What to work on:
Your answer should be the lines below from the one holding "8. Then gates(0,0)" through the one holding "it always arrives.", copied exactly and with nothing else.

Entries provided:

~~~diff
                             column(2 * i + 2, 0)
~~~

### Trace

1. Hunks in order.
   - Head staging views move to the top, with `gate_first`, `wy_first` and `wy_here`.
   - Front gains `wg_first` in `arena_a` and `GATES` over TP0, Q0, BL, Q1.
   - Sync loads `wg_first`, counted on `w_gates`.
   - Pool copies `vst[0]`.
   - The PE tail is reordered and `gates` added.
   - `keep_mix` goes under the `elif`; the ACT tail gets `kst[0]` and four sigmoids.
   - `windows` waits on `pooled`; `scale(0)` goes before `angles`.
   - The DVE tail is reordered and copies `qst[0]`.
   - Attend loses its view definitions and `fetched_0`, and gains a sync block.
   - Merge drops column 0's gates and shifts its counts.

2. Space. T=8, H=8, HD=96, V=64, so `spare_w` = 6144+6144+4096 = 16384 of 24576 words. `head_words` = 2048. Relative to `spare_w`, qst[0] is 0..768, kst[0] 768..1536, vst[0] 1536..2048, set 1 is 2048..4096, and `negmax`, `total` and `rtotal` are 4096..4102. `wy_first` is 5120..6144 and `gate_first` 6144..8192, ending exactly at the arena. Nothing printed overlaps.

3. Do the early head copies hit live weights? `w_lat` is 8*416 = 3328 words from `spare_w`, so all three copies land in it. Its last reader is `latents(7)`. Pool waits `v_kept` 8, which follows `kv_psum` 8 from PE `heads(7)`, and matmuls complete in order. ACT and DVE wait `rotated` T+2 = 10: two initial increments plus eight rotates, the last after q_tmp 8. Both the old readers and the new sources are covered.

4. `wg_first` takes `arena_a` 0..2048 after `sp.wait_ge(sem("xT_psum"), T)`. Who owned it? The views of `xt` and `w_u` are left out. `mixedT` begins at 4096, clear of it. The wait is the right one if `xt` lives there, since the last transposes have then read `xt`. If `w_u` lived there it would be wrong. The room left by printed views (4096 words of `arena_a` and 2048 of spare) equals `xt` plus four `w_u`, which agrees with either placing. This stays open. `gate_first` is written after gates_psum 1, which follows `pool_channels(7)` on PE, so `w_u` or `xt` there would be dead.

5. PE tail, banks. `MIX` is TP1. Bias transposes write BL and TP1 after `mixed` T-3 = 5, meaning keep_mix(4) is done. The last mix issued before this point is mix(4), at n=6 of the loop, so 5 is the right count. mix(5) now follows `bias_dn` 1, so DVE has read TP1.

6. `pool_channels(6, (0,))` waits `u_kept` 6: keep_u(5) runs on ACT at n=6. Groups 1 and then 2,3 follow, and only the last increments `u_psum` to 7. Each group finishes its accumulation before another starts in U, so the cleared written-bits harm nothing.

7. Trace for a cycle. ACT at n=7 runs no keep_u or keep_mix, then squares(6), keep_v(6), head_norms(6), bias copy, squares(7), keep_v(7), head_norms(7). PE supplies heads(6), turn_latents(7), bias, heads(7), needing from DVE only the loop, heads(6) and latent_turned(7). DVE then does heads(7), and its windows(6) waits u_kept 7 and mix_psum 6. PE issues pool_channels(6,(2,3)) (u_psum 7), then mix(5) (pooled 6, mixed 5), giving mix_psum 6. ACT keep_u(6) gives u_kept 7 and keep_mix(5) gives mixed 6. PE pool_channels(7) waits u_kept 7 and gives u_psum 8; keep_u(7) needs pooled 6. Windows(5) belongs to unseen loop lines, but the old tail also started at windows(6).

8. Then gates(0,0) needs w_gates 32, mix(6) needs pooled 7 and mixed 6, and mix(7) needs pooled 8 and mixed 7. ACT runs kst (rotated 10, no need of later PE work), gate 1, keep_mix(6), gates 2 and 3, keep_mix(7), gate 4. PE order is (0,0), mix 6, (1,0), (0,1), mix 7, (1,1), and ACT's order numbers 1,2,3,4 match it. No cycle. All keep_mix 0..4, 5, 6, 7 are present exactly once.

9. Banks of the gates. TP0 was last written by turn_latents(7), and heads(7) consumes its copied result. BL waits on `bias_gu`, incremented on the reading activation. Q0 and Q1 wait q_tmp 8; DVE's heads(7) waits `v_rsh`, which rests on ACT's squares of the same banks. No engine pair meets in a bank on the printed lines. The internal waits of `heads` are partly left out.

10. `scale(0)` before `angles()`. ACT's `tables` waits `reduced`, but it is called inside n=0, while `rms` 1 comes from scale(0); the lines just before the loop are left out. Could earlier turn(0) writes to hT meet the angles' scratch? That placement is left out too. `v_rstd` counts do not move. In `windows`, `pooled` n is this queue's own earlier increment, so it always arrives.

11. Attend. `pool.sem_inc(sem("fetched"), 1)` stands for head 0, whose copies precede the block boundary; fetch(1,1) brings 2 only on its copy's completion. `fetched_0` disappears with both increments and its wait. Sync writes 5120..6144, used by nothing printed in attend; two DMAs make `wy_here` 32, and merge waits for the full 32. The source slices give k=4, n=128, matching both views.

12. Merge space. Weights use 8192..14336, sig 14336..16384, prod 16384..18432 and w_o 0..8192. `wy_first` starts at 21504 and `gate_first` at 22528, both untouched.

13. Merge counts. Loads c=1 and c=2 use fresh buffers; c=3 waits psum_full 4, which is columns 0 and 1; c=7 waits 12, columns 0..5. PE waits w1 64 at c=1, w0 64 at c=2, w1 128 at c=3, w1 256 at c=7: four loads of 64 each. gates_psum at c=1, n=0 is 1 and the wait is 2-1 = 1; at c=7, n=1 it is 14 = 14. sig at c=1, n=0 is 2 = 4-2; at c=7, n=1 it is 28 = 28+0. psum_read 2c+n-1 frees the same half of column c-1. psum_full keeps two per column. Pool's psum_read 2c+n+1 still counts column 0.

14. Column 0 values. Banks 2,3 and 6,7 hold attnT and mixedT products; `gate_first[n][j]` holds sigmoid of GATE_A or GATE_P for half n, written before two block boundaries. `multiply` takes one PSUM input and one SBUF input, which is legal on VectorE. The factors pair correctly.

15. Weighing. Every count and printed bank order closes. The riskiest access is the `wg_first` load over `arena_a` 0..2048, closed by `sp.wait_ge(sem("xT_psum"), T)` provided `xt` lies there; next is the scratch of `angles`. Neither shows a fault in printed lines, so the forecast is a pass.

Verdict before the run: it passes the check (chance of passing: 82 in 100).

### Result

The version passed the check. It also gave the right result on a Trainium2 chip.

Task solution:
8. Then gates(0,0) needs w_gates 32, mix(6) needs pooled 7 and mixed 6, and mix(7) needs pooled 8 and mixed 7. ACT runs kst (rotated 10, no need of later PE work), gate 1, keep_mix(6), gates 2 and 3, keep_mix(7), gate 4. PE order is (0,0), mix 6, (1,0), (0,1), mix 7, (1,1), and ACT's order numbers 1,2,3,4 match it. No cycle. All keep_mix 0..4, 5, 6, 7 are present exactly once.

9. Banks of the gates. TP0 was last written by turn_latents(7), and heads(7) consumes its copied result. BL waits on `bias_gu`, incremented on the reading activation. Q0 and Q1 wait q_tmp 8; DVE's heads(7) waits `v_rsh`, which rests on ACT's squares of the same banks. No engine pair meets in a bank on the printed lines. The internal waits of `heads` are partly left out.

10. `scale(0)` before `angles()`. ACT's `tables` waits `reduced`, but it is called inside n=0, while `rms` 1 comes from scale(0); the lines just before the loop are left out. Could earlier turn(0) writes to hT meet the angles' scratch? That placement is left out too. `v_rstd` counts do not move. In `windows`, `pooled` n is this queue's own earlier increment, so it always arrives.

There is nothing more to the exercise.